Activity:
Below are lines of data, and only some are wanted. Please repeat exactly those from the line that has "- Units 2 and" through the line that has "7. Does Python".
━━━ Provided data ━━━
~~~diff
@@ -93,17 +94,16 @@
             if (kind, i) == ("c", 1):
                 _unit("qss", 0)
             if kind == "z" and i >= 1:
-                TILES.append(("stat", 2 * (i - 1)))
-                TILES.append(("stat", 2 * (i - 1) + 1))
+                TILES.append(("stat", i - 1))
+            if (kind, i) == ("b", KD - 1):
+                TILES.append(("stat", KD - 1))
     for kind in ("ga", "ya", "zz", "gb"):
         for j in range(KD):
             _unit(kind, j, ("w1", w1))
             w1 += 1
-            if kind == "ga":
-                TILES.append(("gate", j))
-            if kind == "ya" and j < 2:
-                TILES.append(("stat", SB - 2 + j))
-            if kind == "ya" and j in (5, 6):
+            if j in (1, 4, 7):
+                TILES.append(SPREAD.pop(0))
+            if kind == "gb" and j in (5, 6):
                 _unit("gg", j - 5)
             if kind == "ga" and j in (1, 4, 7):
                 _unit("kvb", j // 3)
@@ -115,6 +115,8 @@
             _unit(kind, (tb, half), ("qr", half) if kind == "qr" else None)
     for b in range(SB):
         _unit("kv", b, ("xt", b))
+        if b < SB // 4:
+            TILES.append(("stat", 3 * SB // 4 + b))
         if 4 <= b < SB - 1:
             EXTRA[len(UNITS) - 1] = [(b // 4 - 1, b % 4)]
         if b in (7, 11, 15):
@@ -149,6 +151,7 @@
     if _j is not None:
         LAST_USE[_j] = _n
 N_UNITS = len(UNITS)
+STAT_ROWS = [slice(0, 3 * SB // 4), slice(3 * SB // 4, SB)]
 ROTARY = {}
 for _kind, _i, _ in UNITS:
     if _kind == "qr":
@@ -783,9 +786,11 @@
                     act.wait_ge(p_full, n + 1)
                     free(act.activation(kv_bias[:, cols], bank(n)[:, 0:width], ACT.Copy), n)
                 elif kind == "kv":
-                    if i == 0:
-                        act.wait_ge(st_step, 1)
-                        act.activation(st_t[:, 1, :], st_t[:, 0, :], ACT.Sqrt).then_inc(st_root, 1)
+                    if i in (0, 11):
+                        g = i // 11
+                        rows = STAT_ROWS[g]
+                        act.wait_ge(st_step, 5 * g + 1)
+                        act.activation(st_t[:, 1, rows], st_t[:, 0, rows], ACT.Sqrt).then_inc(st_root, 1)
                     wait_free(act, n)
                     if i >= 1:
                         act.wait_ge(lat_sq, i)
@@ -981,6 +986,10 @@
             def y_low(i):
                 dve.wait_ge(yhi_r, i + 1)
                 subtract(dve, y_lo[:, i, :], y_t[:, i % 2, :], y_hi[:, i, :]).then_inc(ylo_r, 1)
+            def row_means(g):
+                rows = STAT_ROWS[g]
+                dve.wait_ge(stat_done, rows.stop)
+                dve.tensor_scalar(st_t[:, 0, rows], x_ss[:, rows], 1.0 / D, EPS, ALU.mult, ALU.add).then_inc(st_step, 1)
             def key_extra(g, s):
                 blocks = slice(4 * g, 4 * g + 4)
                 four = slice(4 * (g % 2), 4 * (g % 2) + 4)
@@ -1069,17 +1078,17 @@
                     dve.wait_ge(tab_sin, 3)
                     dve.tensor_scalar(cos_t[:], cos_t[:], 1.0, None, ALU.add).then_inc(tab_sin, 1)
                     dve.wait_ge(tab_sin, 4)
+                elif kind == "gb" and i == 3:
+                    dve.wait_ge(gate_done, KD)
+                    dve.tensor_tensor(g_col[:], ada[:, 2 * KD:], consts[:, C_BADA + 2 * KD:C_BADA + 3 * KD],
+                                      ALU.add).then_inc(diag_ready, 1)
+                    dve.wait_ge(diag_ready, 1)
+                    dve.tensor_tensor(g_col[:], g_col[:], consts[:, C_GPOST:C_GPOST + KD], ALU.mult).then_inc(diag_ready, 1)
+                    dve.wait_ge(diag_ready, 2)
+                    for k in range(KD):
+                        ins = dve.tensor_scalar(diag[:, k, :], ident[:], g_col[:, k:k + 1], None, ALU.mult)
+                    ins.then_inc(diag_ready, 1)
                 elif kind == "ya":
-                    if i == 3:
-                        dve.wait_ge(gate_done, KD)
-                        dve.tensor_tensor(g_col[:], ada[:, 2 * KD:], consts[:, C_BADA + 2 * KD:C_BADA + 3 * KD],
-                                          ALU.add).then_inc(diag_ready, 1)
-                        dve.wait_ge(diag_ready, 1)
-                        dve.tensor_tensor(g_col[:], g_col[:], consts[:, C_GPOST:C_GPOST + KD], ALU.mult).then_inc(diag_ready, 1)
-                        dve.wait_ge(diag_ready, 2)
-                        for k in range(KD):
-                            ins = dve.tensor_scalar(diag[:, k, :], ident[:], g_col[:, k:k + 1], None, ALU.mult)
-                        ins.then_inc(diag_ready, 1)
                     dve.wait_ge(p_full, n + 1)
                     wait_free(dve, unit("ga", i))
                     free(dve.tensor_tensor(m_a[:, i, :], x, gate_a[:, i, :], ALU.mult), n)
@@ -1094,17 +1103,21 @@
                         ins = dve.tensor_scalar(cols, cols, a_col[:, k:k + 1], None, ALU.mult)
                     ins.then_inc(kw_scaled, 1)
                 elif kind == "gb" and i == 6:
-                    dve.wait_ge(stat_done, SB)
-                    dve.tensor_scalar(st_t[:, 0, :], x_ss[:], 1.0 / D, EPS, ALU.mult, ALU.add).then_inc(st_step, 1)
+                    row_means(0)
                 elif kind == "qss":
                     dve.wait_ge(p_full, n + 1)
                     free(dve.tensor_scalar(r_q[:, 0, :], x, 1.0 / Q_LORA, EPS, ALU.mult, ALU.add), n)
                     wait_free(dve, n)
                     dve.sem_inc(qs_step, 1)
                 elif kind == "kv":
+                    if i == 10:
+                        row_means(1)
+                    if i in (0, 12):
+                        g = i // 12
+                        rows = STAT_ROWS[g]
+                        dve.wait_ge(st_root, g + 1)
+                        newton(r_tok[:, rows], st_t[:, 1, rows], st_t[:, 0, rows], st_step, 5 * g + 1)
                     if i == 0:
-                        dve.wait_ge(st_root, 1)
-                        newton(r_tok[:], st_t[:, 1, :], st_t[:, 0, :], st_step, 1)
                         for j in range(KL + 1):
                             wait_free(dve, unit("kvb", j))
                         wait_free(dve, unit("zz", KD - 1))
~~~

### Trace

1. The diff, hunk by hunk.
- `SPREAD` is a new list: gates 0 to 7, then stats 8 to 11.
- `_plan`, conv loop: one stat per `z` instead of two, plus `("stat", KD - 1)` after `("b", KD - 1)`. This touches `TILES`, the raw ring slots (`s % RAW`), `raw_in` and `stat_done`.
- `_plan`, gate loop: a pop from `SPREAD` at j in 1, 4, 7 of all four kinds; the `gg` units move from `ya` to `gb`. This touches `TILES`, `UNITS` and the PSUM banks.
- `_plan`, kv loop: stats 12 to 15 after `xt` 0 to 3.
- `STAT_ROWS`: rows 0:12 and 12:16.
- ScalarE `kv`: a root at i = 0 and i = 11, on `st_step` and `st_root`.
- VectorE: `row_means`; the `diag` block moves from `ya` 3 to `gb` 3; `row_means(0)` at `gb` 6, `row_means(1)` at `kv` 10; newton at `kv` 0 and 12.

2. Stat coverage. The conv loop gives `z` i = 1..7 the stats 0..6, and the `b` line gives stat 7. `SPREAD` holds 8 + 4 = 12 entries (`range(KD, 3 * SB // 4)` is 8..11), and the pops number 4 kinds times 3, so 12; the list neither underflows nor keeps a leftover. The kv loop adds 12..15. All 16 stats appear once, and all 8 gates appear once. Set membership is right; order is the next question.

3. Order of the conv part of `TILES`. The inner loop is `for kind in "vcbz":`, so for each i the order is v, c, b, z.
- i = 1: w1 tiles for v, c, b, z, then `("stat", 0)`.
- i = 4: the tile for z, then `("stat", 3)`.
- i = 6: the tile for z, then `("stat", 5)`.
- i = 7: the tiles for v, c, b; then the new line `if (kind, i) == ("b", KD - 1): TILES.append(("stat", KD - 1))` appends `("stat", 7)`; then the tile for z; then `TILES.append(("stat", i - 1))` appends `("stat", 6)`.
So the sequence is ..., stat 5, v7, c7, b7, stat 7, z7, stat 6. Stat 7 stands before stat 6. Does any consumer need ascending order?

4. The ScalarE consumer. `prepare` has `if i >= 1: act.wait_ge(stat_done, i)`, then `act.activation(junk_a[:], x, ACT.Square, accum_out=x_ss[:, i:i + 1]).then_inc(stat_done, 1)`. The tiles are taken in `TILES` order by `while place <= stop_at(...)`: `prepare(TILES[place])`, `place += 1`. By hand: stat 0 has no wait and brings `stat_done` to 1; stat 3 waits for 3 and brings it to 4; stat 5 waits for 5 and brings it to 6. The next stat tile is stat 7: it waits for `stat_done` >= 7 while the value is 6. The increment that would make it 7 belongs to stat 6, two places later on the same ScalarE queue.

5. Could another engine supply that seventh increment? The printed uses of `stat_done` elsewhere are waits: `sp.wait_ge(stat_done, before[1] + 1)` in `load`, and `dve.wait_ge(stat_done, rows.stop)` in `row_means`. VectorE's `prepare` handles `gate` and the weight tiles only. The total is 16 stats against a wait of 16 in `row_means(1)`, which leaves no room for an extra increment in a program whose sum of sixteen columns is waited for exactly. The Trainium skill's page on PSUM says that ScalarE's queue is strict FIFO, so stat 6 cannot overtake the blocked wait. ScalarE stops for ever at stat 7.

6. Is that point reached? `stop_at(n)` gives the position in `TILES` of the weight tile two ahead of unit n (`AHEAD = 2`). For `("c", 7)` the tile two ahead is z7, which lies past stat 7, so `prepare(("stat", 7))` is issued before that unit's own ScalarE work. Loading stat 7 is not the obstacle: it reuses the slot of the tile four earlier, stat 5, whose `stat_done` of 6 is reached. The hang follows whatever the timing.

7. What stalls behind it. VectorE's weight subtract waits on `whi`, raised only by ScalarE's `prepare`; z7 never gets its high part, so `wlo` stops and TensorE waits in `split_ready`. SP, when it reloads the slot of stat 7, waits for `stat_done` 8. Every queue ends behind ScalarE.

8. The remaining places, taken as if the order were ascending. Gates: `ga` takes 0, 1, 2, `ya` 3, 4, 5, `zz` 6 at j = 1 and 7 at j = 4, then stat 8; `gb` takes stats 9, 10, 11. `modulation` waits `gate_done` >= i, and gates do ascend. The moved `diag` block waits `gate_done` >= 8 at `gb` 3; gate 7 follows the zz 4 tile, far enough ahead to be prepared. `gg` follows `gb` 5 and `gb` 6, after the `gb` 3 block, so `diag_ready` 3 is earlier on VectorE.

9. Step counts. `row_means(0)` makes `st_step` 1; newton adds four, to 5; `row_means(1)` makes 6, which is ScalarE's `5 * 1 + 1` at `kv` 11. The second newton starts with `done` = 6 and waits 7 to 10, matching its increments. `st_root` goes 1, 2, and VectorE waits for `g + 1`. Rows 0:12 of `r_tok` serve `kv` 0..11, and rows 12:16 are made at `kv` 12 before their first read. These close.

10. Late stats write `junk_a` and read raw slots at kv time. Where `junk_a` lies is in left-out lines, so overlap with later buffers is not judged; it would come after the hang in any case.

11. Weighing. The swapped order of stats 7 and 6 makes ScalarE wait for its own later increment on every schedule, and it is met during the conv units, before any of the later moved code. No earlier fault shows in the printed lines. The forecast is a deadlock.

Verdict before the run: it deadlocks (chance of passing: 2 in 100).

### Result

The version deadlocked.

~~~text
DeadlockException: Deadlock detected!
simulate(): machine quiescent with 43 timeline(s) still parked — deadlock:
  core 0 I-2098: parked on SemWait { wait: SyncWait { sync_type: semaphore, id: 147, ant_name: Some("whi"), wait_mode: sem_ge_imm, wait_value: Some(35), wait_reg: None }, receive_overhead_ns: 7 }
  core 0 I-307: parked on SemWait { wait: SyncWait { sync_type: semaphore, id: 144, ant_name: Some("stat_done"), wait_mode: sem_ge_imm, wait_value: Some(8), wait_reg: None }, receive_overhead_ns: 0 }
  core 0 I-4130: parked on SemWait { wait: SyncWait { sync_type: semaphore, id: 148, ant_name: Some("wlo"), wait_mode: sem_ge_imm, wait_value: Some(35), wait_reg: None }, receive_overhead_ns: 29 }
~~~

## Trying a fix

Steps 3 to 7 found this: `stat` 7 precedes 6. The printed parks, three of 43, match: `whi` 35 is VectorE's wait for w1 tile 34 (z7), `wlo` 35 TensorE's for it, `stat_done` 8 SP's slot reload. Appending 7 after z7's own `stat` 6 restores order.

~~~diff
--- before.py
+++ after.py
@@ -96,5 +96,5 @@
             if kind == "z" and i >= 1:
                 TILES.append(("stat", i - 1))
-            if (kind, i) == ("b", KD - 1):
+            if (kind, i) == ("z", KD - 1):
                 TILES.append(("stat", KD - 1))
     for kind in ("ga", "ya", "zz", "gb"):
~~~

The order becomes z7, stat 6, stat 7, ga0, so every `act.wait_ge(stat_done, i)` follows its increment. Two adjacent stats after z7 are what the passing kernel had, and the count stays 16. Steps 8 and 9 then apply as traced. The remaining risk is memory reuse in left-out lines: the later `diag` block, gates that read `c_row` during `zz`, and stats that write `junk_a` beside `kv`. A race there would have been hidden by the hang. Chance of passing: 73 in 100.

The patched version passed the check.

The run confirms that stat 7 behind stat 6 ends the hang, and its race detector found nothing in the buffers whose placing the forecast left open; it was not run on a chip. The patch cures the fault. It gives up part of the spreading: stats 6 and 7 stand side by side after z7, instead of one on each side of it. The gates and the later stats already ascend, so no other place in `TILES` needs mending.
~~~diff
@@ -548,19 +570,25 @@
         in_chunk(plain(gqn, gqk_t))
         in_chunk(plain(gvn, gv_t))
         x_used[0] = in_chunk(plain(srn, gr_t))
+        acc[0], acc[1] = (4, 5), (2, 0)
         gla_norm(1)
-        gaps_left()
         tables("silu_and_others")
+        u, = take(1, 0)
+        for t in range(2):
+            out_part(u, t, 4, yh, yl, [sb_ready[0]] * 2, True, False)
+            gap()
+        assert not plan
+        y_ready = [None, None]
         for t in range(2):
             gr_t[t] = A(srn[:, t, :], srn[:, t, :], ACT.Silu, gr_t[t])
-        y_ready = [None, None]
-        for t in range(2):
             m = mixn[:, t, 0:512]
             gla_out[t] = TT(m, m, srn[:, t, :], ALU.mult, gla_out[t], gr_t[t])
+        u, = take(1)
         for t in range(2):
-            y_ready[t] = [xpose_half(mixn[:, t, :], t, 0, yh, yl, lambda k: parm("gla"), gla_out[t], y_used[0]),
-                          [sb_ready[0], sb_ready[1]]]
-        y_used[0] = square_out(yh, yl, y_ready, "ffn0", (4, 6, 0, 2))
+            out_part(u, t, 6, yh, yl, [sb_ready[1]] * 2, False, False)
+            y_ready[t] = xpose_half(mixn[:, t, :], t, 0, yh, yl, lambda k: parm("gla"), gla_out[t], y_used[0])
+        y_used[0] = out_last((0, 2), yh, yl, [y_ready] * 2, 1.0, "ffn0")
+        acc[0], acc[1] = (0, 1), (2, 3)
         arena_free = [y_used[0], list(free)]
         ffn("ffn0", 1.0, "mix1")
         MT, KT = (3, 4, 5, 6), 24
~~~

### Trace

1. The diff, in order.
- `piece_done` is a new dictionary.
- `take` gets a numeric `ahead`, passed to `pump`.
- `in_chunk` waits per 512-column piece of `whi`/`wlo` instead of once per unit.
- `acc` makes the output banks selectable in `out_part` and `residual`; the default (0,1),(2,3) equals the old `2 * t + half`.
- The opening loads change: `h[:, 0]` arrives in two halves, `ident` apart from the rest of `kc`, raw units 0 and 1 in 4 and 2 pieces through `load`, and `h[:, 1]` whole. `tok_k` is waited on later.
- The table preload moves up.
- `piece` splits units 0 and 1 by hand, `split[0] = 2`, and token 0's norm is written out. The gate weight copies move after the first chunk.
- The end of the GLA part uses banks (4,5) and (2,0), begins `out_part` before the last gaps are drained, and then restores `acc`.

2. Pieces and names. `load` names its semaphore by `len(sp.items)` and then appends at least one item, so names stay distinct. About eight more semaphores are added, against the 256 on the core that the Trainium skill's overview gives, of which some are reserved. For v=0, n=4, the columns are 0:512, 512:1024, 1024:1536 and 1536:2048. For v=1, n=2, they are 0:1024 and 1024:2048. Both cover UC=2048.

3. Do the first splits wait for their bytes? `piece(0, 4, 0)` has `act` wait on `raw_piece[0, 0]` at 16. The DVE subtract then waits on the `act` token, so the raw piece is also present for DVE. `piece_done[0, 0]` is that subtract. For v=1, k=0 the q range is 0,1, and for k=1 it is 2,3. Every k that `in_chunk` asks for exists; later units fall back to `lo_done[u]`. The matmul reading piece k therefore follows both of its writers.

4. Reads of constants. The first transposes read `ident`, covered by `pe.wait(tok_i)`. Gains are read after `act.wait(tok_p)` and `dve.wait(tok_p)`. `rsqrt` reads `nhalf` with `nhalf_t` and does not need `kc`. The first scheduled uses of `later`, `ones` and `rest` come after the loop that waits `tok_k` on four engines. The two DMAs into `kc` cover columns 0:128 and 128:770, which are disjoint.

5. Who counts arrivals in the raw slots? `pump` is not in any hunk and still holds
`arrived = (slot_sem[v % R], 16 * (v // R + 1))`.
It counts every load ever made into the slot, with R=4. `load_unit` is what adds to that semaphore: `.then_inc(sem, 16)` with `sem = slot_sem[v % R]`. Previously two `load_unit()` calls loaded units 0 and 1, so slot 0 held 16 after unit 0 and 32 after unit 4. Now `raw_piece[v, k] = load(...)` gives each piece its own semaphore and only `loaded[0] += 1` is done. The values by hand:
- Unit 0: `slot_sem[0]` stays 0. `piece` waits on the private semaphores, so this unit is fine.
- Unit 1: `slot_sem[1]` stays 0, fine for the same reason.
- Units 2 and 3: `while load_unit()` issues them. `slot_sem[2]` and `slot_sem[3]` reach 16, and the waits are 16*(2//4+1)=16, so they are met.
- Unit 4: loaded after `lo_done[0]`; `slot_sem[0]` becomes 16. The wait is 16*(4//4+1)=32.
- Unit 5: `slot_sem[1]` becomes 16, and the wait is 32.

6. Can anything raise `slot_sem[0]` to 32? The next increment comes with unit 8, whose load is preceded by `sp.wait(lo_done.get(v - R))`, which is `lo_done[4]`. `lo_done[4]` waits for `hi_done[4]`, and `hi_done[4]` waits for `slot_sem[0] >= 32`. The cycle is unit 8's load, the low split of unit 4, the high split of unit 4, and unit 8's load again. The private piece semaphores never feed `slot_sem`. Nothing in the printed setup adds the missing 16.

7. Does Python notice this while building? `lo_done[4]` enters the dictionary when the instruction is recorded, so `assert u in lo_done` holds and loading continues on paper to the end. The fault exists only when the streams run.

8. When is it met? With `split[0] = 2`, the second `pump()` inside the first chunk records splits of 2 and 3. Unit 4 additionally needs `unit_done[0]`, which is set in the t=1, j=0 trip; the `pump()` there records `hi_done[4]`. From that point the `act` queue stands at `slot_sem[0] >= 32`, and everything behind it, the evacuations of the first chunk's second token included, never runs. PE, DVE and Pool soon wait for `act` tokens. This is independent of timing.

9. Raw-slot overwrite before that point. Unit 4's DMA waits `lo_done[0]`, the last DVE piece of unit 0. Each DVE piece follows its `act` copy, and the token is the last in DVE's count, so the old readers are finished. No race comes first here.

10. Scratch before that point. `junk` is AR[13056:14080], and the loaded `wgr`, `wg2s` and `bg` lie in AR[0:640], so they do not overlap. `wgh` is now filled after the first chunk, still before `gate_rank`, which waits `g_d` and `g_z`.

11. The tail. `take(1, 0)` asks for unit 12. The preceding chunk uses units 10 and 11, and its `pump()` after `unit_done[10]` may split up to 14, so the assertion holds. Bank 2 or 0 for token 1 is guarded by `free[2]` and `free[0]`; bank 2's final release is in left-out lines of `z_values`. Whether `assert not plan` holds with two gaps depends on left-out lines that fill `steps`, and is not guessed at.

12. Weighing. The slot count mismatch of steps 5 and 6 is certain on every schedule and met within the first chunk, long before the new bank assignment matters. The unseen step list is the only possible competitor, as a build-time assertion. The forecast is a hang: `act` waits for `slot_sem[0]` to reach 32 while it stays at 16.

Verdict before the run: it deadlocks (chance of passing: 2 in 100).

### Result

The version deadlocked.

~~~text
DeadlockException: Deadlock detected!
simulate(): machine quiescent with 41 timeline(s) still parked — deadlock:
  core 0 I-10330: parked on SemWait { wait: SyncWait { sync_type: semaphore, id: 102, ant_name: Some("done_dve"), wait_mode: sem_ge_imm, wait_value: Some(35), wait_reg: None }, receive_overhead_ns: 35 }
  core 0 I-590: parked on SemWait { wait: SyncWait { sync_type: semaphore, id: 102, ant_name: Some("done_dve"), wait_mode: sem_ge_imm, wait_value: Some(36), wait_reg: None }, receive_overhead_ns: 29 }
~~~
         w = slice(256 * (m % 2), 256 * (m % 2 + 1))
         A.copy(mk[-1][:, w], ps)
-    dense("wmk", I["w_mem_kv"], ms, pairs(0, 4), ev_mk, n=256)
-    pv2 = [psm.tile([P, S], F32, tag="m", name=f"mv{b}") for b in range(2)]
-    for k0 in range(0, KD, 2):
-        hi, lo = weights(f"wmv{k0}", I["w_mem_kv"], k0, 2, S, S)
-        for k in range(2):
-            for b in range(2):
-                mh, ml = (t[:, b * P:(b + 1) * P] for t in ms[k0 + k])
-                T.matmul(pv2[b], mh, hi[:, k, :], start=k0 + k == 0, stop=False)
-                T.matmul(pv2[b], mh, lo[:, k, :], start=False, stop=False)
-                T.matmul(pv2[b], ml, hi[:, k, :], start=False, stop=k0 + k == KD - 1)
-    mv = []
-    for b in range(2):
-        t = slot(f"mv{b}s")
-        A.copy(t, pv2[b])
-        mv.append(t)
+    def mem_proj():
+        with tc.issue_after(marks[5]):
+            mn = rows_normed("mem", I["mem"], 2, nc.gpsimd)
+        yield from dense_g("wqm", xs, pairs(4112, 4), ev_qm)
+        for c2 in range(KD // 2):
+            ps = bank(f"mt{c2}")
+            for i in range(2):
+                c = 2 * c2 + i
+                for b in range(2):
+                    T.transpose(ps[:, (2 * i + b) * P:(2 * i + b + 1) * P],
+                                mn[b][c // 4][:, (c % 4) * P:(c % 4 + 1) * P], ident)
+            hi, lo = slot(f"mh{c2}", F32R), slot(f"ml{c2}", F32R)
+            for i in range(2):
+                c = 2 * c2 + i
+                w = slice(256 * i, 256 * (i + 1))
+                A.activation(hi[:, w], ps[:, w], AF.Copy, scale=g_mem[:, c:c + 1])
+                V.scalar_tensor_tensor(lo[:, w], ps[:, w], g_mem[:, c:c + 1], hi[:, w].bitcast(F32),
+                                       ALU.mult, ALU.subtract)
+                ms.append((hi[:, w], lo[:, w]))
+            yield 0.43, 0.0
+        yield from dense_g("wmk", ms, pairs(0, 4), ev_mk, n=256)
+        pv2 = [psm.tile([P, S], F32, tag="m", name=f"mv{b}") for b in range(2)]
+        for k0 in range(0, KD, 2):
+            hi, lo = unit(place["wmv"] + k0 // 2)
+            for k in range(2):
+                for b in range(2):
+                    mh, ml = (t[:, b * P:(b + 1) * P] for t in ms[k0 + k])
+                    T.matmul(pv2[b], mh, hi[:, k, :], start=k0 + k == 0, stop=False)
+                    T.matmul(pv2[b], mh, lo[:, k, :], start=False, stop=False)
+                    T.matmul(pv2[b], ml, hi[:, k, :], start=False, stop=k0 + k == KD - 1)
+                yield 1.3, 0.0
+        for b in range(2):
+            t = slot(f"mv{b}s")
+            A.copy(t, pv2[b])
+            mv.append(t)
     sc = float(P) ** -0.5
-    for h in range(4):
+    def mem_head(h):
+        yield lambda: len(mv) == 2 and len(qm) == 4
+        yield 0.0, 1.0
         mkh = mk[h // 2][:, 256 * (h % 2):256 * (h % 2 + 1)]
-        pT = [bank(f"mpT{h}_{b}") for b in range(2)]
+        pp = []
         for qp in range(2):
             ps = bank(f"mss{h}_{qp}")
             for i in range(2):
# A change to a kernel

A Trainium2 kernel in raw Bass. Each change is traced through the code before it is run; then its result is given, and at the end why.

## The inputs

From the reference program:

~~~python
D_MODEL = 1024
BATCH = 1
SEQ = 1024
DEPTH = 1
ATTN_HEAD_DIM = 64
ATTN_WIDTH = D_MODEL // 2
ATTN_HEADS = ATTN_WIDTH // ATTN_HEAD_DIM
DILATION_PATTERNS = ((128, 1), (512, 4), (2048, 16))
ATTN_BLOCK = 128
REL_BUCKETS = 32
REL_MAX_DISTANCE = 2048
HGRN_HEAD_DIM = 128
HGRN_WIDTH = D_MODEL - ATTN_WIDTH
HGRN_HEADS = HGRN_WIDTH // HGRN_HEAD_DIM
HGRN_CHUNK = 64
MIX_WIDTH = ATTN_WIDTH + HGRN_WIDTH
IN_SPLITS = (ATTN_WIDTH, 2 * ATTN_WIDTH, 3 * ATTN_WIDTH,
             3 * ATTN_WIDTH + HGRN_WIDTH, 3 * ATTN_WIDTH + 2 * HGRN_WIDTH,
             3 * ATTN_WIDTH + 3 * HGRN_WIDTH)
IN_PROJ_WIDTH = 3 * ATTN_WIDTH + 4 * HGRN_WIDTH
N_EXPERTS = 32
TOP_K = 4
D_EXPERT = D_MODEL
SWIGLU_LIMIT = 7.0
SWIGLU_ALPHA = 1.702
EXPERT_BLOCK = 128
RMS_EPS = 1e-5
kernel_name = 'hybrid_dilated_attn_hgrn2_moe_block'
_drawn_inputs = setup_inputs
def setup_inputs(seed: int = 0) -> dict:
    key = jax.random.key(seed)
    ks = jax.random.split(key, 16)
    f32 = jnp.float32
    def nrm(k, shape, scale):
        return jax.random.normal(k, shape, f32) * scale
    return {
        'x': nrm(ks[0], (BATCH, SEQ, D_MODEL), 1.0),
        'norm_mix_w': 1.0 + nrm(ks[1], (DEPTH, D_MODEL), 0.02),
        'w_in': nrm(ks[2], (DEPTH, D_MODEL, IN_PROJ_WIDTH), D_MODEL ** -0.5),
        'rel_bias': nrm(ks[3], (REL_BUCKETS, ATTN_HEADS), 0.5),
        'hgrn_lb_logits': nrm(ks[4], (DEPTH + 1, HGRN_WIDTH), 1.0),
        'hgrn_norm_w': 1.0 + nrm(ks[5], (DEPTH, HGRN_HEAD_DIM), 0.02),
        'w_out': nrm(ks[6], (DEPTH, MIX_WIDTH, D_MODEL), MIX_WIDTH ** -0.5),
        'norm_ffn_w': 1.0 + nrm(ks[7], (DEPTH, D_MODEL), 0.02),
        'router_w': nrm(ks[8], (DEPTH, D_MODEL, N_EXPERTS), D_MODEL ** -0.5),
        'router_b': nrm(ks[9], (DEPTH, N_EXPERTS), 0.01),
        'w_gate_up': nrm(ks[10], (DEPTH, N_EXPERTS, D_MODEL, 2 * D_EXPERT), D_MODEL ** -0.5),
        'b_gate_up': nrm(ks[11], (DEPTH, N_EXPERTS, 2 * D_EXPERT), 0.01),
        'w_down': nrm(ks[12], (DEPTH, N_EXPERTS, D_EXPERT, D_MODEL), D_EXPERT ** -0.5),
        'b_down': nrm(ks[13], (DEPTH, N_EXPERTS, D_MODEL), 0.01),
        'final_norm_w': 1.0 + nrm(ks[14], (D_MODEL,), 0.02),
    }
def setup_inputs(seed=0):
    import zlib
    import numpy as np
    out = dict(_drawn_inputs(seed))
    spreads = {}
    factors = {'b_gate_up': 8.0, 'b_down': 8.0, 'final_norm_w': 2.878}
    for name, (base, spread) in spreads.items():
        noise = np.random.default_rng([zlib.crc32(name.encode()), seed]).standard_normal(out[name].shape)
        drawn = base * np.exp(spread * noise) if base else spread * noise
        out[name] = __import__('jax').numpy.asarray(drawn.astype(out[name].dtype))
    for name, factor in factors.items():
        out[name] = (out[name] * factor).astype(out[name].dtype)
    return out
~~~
━━━
Written answer:
- Units 2 and 3: `while load_unit()` issues them. `slot_sem[2]` and `slot_sem[3]` reach 16, and the waits are 16*(2//4+1)=16, so they are met.
- Unit 4: loaded after `lo_done[0]`; `slot_sem[0]` becomes 16. The wait is 16*(4//4+1)=32.
- Unit 5: `slot_sem[1]` becomes 16, and the wait is 32.

6. Can anything raise `slot_sem[0]` to 32? The next increment comes with unit 8, whose load is preceded by `sp.wait(lo_done.get(v - R))`, which is `lo_done[4]`. `lo_done[4]` waits for `hi_done[4]`, and `hi_done[4]` waits for `slot_sem[0] >= 32`. The cycle is unit 8's load, the low split of unit 4, the high split of unit 4, and unit 8's load again. The private piece semaphores never feed `slot_sem`. Nothing in the printed setup adds the missing 16.

7. Does Python notice this while building? `lo_done[4]` enters the dictionary when the instruction is recorded, so `assert u in lo_done` holds and loading continues on paper to the end. The fault exists only when the streams run.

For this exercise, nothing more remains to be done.